• Source data:

———

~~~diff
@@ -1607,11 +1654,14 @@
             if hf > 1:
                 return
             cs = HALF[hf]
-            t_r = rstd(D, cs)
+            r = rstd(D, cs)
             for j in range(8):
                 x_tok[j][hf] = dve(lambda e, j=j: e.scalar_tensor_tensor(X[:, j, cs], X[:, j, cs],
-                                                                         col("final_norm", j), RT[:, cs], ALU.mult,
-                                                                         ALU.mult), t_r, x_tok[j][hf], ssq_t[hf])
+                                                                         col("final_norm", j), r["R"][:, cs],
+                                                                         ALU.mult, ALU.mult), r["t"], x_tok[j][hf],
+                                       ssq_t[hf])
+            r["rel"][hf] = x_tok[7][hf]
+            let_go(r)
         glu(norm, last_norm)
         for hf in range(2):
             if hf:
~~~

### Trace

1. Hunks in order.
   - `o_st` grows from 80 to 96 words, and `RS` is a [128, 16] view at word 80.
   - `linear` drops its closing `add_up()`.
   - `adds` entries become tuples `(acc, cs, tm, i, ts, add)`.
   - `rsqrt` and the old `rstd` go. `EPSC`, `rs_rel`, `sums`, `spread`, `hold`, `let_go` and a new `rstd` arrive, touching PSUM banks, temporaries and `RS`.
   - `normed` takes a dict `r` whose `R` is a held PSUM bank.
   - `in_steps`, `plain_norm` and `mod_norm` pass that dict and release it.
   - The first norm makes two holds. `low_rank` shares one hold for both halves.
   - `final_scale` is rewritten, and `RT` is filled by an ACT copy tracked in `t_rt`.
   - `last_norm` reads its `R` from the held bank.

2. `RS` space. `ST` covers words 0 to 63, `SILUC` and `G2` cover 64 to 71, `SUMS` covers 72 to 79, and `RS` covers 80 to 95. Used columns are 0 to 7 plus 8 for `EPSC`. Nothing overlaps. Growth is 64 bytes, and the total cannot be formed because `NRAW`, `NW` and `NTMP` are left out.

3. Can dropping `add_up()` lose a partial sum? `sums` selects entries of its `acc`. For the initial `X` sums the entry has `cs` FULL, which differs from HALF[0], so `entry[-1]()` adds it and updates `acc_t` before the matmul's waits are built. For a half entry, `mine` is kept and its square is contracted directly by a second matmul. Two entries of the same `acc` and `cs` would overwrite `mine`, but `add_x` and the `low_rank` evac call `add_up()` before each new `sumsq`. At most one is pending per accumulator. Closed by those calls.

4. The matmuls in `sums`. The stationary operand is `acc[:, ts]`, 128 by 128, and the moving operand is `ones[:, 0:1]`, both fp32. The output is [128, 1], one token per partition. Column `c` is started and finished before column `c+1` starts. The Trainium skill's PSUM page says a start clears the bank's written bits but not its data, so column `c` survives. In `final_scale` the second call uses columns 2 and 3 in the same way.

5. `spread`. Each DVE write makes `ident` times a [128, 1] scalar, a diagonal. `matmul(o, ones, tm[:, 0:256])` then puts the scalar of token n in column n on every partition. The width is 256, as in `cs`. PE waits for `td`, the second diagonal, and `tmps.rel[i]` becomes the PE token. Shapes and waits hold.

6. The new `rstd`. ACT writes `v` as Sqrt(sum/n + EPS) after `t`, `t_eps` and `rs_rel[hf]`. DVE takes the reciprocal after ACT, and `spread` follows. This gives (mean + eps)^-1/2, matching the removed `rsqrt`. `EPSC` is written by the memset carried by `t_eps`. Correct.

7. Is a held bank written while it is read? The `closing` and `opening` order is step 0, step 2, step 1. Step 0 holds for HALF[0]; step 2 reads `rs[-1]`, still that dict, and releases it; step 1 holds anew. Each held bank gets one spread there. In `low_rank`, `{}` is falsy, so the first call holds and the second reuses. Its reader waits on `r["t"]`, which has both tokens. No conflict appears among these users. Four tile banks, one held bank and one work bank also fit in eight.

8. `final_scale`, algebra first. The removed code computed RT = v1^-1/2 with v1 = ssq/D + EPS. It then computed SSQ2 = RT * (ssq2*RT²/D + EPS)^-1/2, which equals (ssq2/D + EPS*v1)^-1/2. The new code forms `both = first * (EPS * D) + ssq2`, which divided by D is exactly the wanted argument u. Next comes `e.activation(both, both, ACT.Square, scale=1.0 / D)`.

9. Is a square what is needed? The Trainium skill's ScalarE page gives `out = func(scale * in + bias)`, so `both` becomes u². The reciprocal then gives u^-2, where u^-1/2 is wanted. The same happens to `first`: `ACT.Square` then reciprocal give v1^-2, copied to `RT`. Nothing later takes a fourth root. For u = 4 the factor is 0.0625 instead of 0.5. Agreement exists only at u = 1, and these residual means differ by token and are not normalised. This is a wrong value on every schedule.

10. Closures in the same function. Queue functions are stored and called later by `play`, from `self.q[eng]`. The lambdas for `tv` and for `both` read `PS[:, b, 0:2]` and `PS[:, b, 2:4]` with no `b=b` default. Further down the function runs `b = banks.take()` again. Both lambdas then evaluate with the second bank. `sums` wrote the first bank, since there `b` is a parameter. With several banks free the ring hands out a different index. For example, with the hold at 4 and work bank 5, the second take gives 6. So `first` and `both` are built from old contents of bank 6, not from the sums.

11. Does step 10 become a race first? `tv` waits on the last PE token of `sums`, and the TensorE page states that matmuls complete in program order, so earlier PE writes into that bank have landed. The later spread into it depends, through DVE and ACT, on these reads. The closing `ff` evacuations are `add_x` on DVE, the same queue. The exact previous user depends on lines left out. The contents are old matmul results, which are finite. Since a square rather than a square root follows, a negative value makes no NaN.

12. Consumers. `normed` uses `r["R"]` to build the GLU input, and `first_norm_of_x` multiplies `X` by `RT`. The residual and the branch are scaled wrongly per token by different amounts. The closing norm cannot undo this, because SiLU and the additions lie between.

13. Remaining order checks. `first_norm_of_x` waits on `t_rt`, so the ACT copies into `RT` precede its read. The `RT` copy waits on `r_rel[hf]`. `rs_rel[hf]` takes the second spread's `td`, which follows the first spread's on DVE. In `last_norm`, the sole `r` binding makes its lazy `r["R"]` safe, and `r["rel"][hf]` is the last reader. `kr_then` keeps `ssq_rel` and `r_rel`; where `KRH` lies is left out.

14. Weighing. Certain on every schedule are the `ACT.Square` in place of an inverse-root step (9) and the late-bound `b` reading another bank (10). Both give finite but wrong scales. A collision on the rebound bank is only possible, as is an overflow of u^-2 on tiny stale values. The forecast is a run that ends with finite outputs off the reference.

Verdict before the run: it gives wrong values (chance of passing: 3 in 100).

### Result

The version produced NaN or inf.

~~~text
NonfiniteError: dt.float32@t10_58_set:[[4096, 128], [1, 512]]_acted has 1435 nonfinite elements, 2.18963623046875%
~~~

———

• ABOUT THIS TASK:
Please copy out every entry word for word.

• RESULT BELOW:
~~~diff
@@ -1607,11 +1654,14 @@
             if hf > 1:
                 return
             cs = HALF[hf]
-            t_r = rstd(D, cs)
+            r = rstd(D, cs)
             for j in range(8):
                 x_tok[j][hf] = dve(lambda e, j=j: e.scalar_tensor_tensor(X[:, j, cs], X[:, j, cs],
-                                                                         col("final_norm", j), RT[:, cs], ALU.mult,
-                                                                         ALU.mult), t_r, x_tok[j][hf], ssq_t[hf])
+                                                                         col("final_norm", j), r["R"][:, cs],
+                                                                         ALU.mult, ALU.mult), r["t"], x_tok[j][hf],
+                                       ssq_t[hf])
+            r["rel"][hf] = x_tok[7][hf]
+            let_go(r)
         glu(norm, last_norm)
         for hf in range(2):
             if hf:
~~~

### Trace

1. Hunks in order.
   - `o_st` grows from 80 to 96 words, and `RS` is a [128, 16] view at word 80.
   - `linear` drops its closing `add_up()`.
   - `adds` entries become tuples `(acc, cs, tm, i, ts, add)`.
   - `rsqrt` and the old `rstd` go. `EPSC`, `rs_rel`, `sums`, `spread`, `hold`, `let_go` and a new `rstd` arrive, touching PSUM banks, temporaries and `RS`.
   - `normed` takes a dict `r` whose `R` is a held PSUM bank.
   - `in_steps`, `plain_norm` and `mod_norm` pass that dict and release it.
   - The first norm makes two holds. `low_rank` shares one hold for both halves.
   - `final_scale` is rewritten, and `RT` is filled by an ACT copy tracked in `t_rt`.
   - `last_norm` reads its `R` from the held bank.

2. `RS` space. `ST` covers words 0 to 63, `SILUC` and `G2` cover 64 to 71, `SUMS` covers 72 to 79, and `RS` covers 80 to 95. Used columns are 0 to 7 plus 8 for `EPSC`. Nothing overlaps. Growth is 64 bytes, and the total cannot be formed because `NRAW`, `NW` and `NTMP` are left out.

3. Can dropping `add_up()` lose a partial sum? `sums` selects entries of its `acc`. For the initial `X` sums the entry has `cs` FULL, which differs from HALF[0], so `entry[-1]()` adds it and updates `acc_t` before the matmul's waits are built. For a half entry, `mine` is kept and its square is contracted directly by a second matmul. Two entries of the same `acc` and `cs` would overwrite `mine`, but `add_x` and the `low_rank` evac call `add_up()` before each new `sumsq`. At most one is pending per accumulator. Closed by those calls.

4. The matmuls in `sums`. The stationary operand is `acc[:, ts]`, 128 by 128, and the moving operand is `ones[:, 0:1]`, both fp32. The output is [128, 1], one token per partition. Column `c` is started and finished before column `c+1` starts. The Trainium skill's PSUM page says a start clears the bank's written bits but not its data, so column `c` survives. In `final_scale` the second call uses columns 2 and 3 in the same way.

5. `spread`. Each DVE write makes `ident` times a [128, 1] scalar, a diagonal. `matmul(o, ones, tm[:, 0:256])` then puts the scalar of token n in column n on every partition. The width is 256, as in `cs`. PE waits for `td`, the second diagonal, and `tmps.rel[i]` becomes the PE token. Shapes and waits hold.

6. The new `rstd`. ACT writes `v` as Sqrt(sum/n + EPS) after `t`, `t_eps` and `rs_rel[hf]`. DVE takes the reciprocal after ACT, and `spread` follows. This gives (mean + eps)^-1/2, matching the removed `rsqrt`. `EPSC` is written by the memset carried by `t_eps`. Correct.

7. Is a held bank written while it is read? The `closing` and `opening` order is step 0, step 2, step 1. Step 0 holds for HALF[0]; step 2 reads `rs[-1]`, still that dict, and releases it; step 1 holds anew. Each held bank gets one spread there. In `low_rank`, `{}` is falsy, so the first call holds and the second reuses. Its reader waits on `r["t"]`, which has both tokens. No conflict appears among these users. Four tile banks, one held bank and one work bank also fit in eight.

8. `final_scale`, algebra first. The removed code computed RT = v1^-1/2 with v1 = ssq/D + EPS. It then computed SSQ2 = RT * (ssq2*RT²/D + EPS)^-1/2, which equals (ssq2/D + EPS*v1)^-1/2. The new code forms `both = first * (EPS * D) + ssq2`, which divided by D is exactly the wanted argument u. Next comes `e.activation(both, both, ACT.Square, scale=1.0 / D)`.

9. Is a square what is needed? The Trainium skill's ScalarE page gives `out = func(scale * in + bias)`, so `both` becomes u². The reciprocal then gives u^-2, where u^-1/2 is wanted. The same happens to `first`: `ACT.Square` then reciprocal give v1^-2, copied to `RT`. Nothing later takes a fourth root. For u = 4 the factor is 0.0625 instead of 0.5. Agreement exists only at u = 1, and these residual means differ by token and are not normalised. This is a wrong value on every schedule.

10. Closures in the same function. Queue functions are stored and called later by `play`, from `self.q[eng]`. The lambdas for `tv` and for `both` read `PS[:, b, 0:2]` and `PS[:, b, 2:4]` with no `b=b` default. Further down the function runs `b = banks.take()` again. Both lambdas then evaluate with the second bank. `sums` wrote the first bank, since there `b` is a parameter. With several banks free the ring hands out a different index. For example, with the hold at 4 and work bank 5, the second take gives 6. So `first` and `both` are built from old contents of bank 6, not from the sums.

11. Does step 10 become a race first? `tv` waits on the last PE token of `sums`, and the TensorE page states that matmuls complete in program order, so earlier PE writes into that bank have landed. The later spread into it depends, through DVE and ACT, on these reads. The closing `ff` evacuations are `add_x` on DVE, the same queue. The exact previous user depends on lines left out. The contents are old matmul results, which are finite. Since a square rather than a square root follows, a negative value makes no NaN.

12. Consumers. `normed` uses `r["R"]` to build the GLU input, and `first_norm_of_x` multiplies `X` by `RT`. The residual and the branch are scaled wrongly per token by different amounts. The closing norm cannot undo this, because SiLU and the additions lie between.

13. Remaining order checks. `first_norm_of_x` waits on `t_rt`, so the ACT copies into `RT` precede its read. The `RT` copy waits on `r_rel[hf]`. `rs_rel[hf]` takes the second spread's `td`, which follows the first spread's on DVE. In `last_norm`, the sole `r` binding makes its lazy `r["R"]` safe, and `r["rel"][hf]` is the last reader. `kr_then` keeps `ssq_rel` and `r_rel`; where `KRH` lies is left out.

14. Weighing. Certain on every schedule are the `ACT.Square` in place of an inverse-root step (9) and the late-bound `b` reading another bank (10). Both give finite but wrong scales. A collision on the rebound bank is only possible, as is an overflow of u^-2 on tiny stale values. The forecast is a run that ends with finite outputs off the reference.

Verdict before the run: it gives wrong values (chance of passing: 3 in 100).

### Result

The version produced NaN or inf.

~~~text
NonfiniteError: dt.float32@t10_58_set:[[4096, 128], [1, 512]]_acted has 1435 nonfinite elements, 2.18963623046875%
~~~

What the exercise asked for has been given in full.